### WHAT IS REQUIRED
Starting with the line that contains "pieces, kt, w = chunks[c]" and stopping after the line that contains "pe.wait_ge(mem_in, 16 if", return each line below exactly as written, with no others.

=== DATASET EXTRACT ===

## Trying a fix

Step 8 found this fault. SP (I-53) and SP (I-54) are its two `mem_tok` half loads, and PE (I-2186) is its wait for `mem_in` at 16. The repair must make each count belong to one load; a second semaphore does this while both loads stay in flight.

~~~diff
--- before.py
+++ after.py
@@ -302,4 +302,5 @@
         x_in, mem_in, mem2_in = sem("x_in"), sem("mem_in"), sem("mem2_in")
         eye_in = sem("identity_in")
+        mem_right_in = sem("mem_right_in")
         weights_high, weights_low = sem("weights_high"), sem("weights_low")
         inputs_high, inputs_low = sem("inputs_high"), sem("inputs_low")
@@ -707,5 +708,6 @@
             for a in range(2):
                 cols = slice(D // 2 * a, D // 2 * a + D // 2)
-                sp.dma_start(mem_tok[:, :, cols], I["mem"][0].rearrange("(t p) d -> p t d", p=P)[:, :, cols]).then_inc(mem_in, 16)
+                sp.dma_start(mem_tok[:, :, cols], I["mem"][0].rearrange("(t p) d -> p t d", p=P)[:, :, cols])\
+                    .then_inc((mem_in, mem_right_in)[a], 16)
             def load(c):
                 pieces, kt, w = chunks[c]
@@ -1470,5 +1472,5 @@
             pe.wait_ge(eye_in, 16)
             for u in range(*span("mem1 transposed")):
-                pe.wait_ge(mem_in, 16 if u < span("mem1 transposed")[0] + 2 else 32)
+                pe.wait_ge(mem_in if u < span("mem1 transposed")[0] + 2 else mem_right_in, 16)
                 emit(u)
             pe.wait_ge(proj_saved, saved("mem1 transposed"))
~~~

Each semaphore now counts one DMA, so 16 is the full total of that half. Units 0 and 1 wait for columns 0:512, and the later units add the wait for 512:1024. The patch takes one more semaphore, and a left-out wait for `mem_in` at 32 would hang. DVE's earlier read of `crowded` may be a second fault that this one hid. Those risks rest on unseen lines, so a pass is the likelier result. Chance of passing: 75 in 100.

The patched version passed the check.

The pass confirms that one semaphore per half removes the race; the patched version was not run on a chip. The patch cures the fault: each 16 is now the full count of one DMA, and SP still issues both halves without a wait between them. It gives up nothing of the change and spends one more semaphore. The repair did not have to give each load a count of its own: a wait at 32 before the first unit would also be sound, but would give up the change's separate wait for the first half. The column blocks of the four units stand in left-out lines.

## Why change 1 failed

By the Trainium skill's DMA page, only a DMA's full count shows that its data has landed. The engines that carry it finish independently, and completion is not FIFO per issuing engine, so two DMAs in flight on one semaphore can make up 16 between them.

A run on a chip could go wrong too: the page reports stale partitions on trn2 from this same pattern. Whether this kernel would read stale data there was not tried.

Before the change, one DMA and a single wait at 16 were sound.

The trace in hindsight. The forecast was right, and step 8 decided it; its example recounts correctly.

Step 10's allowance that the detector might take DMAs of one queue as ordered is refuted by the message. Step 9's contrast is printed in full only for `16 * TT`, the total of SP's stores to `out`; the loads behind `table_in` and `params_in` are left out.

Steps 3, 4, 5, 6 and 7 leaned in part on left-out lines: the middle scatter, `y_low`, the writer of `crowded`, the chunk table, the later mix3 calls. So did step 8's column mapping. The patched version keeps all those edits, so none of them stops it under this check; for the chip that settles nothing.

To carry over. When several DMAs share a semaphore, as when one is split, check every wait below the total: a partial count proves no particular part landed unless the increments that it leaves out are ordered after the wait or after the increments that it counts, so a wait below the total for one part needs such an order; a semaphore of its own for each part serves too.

===

### SOLUTION
                 pieces, kt, w = chunks[c]
@@ -1470,5 +1472,5 @@
             pe.wait_ge(eye_in, 16)
             for u in range(*span("mem1 transposed")):
-                pe.wait_ge(mem_in, 16 if u < span("mem1 transposed")[0] + 2 else 32)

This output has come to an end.